* [WHAT YOU SHOULD DO] Reading the records below, count the lines in which the string "positions" appears; write the number only.

* [RECORDS SUPPLIED]
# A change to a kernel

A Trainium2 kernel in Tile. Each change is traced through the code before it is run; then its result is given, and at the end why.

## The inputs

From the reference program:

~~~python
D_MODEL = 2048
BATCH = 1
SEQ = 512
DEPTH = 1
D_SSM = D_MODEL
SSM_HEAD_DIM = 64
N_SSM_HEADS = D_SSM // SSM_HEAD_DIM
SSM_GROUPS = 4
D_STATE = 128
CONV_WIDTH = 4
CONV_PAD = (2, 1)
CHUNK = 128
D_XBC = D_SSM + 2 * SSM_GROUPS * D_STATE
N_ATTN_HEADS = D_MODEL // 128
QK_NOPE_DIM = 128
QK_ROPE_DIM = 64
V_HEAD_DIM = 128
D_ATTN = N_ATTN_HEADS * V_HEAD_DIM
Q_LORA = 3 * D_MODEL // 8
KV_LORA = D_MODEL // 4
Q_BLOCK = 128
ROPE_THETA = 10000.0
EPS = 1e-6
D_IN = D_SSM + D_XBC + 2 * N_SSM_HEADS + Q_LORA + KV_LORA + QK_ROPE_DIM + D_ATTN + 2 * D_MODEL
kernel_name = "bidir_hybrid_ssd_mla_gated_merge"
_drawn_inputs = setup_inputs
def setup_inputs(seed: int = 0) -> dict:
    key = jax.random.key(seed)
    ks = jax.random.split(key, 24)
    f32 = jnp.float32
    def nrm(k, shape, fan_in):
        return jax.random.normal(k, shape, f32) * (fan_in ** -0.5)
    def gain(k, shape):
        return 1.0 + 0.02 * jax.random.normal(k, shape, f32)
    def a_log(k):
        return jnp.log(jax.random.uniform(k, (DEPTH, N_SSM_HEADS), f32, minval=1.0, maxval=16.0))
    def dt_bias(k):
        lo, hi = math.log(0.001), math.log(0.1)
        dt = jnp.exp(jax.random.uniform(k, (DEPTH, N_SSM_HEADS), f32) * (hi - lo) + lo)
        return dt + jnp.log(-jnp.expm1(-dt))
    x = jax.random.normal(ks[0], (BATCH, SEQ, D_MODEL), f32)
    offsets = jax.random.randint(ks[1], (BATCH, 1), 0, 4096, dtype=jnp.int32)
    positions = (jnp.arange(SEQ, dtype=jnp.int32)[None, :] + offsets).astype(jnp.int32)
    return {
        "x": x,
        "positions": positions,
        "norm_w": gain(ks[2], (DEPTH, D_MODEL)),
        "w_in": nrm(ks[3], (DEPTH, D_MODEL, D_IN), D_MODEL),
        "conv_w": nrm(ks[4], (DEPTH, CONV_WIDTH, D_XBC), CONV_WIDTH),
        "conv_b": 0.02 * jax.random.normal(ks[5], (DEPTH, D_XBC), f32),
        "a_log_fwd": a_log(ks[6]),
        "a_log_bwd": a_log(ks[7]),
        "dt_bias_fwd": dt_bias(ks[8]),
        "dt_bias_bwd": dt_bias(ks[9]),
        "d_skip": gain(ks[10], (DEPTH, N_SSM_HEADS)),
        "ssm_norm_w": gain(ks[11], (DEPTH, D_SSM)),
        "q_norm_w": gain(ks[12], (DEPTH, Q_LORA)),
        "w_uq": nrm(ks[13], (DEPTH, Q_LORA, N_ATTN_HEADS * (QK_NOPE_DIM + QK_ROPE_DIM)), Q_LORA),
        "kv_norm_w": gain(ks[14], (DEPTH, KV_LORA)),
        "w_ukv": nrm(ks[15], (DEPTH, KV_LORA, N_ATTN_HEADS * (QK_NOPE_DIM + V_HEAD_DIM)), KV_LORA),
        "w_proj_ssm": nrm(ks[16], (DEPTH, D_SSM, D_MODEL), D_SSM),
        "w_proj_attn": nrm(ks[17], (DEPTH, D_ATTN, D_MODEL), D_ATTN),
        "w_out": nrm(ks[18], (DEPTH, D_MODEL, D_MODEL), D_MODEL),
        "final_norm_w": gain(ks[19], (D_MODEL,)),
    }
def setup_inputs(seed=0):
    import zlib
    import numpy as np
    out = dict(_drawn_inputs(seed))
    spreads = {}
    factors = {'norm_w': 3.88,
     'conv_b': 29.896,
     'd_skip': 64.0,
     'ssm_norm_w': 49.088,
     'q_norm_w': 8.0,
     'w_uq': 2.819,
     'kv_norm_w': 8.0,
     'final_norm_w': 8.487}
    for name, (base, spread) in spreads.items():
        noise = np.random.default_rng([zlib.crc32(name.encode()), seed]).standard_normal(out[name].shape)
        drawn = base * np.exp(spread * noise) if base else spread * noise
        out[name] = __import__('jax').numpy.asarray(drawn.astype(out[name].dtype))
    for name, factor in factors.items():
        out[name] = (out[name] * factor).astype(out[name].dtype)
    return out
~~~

* [EXERCISE RESULT] 2